### What needs to be done
Everything from the line that contains "Worker 1 raised" to the end of the listing below, both ends included, is to be transcribed word for word, and nothing else.

### Provided data

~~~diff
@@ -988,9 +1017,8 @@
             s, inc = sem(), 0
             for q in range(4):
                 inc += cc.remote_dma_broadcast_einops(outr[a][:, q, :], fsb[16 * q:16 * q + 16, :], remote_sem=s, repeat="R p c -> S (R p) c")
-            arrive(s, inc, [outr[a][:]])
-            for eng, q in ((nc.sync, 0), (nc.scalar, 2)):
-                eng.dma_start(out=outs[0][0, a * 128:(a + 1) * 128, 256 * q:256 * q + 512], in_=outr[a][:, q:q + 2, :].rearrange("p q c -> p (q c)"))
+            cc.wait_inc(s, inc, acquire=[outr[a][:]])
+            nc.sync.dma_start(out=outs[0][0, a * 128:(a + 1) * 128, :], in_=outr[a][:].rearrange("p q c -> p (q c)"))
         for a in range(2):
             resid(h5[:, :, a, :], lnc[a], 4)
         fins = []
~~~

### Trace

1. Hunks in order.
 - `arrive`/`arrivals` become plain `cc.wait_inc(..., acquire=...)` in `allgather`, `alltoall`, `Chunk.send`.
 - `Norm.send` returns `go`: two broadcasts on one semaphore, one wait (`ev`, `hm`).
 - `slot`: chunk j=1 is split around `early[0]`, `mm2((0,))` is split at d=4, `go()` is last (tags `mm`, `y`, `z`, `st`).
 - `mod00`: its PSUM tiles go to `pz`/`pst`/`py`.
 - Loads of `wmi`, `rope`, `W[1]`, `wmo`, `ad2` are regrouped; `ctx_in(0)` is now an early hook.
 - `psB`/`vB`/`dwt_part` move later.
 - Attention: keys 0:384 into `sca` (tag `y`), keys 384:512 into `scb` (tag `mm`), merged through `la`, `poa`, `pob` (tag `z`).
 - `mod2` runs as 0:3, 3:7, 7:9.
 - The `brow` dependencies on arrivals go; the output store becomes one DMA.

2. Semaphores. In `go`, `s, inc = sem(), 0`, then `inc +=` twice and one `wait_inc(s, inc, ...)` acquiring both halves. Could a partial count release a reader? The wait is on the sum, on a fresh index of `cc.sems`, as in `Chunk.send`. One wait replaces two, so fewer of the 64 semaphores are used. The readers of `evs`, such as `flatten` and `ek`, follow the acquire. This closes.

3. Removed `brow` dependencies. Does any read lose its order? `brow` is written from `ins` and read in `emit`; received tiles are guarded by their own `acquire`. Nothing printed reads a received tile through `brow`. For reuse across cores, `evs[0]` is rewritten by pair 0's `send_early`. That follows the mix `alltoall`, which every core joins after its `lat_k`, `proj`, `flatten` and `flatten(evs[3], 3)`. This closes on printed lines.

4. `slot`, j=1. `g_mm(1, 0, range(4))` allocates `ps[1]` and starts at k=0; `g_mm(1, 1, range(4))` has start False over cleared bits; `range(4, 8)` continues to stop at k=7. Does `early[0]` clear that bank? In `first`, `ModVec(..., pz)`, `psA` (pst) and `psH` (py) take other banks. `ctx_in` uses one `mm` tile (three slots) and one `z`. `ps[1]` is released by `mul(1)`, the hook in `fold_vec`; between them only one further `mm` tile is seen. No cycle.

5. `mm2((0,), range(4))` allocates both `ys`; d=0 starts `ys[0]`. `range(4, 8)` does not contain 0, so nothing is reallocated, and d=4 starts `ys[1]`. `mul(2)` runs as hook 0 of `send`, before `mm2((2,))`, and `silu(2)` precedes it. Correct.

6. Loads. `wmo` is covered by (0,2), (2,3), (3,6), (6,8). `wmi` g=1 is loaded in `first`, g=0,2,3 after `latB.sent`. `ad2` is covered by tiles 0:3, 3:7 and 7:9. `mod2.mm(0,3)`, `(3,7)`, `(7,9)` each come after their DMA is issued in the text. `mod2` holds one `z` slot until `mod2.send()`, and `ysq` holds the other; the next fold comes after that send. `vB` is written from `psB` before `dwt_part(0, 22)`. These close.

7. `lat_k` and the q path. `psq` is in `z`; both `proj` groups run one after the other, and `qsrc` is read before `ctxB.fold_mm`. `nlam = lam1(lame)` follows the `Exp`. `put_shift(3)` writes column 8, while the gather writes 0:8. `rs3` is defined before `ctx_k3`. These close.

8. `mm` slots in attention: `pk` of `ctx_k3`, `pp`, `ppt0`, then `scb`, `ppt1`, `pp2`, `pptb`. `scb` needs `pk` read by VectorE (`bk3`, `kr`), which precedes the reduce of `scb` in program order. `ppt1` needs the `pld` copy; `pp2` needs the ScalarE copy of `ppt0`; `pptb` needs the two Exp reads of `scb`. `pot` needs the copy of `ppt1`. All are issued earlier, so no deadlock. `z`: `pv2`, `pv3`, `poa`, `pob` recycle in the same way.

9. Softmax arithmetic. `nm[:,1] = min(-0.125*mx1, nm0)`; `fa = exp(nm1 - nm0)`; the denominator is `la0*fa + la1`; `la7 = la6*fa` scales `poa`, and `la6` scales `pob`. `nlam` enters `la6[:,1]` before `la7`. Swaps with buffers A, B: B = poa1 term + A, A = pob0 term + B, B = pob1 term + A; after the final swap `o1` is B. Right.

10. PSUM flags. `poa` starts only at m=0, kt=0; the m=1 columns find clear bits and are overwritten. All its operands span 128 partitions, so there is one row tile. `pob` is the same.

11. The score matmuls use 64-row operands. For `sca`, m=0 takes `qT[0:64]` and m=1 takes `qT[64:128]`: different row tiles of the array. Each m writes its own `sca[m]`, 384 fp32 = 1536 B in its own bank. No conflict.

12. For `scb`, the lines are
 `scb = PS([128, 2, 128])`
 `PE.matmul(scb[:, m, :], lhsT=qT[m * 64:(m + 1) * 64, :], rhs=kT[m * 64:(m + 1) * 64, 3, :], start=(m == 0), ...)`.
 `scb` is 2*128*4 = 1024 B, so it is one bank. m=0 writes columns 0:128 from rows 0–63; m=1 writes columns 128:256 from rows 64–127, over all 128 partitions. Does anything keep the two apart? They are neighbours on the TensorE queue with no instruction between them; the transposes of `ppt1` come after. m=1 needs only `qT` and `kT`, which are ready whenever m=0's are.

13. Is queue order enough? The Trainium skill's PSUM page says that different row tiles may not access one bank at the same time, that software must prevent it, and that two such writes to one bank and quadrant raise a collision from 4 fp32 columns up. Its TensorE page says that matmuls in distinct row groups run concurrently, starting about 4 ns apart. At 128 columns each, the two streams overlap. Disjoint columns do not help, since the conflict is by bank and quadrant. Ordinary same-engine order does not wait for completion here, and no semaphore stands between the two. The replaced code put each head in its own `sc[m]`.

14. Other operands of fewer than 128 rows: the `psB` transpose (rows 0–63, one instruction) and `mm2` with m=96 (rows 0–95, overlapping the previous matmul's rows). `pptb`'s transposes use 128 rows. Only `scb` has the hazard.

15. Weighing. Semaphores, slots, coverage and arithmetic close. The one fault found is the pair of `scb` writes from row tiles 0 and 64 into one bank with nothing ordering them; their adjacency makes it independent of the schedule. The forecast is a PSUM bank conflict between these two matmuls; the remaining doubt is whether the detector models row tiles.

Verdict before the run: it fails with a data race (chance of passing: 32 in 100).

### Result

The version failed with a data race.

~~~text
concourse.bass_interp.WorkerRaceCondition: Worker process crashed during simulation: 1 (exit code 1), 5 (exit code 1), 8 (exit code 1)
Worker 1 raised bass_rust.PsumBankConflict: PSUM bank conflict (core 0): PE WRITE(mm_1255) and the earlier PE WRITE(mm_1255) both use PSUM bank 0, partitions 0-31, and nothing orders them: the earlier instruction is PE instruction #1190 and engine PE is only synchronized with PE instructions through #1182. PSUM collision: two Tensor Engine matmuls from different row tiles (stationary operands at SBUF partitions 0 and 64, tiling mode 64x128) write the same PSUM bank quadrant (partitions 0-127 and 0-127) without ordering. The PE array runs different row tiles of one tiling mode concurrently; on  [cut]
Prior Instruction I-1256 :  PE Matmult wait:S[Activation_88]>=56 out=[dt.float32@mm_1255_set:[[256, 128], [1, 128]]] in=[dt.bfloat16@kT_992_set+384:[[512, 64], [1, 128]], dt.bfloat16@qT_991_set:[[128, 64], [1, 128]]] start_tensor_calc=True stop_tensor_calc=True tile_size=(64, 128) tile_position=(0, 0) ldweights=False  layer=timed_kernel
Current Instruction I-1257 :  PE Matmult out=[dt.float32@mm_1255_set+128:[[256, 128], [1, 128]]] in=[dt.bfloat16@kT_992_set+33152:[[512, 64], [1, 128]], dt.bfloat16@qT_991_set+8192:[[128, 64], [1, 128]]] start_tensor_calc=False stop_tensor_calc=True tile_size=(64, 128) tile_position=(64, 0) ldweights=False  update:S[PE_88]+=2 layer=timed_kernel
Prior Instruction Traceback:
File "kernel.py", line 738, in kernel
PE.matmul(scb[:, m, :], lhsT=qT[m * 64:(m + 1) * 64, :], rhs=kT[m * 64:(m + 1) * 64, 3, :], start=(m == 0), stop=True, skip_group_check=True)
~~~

### Solved exercise
Worker 1 raised bass_rust.PsumBankConflict: PSUM bank conflict (core 0): PE WRITE(mm_1255) and the earlier PE WRITE(mm_1255) both use PSUM bank 0, partitions 0-31, and nothing orders them: the earlier instruction is PE instruction #1190 and engine PE is only synchronized with PE instructions through #1182. PSUM collision: two Tensor Engine matmuls from different row tiles (stationary operands at SBUF partitions 0 and 64, tiling mode 64x128) write the same PSUM bank quadrant (partitions 0-127 and 0-127) without ordering. The PE array runs different row tiles of one tiling mode concurrently; on  [cut]
Prior Instruction I-1256 :  PE Matmult wait:S[Activation_88]>=56 out=[dt.float32@mm_1255_set:[[256, 128], [1, 128]]] in=[dt.bfloat16@kT_992_set+384:[[512, 64], [1, 128]], dt.bfloat16@qT_991_set:[[128, 64], [1, 128]]] start_tensor_calc=True stop_tensor_calc=True tile_size=(64, 128) tile_position=(0, 0) ldweights=False  layer=timed_kernel
Current Instruction I-1257 :  PE Matmult out=[dt.float32@mm_1255_set+128:[[256, 128], [1, 128]]] in=[dt.bfloat16@kT_992_set+33152:[[512, 64], [1, 128]], dt.bfloat16@qT_991_set+8192:[[128, 64], [1, 128]]] start_tensor_calc=False stop_tensor_calc=True tile_size=(64, 128) tile_position=(64, 0) ldweights=False  update:S[PE_88]+=2 layer=timed_kernel
Prior Instruction Traceback:
File "kernel.py", line 738, in kernel
PE.matmul(scb[:, m, :], lhsT=qT[m * 64:(m + 1) * 64, :], rhs=kT[m * 64:(m + 1) * 64, 3, :], start=(m == 0), stop=True, skip_group_check=True)
~~~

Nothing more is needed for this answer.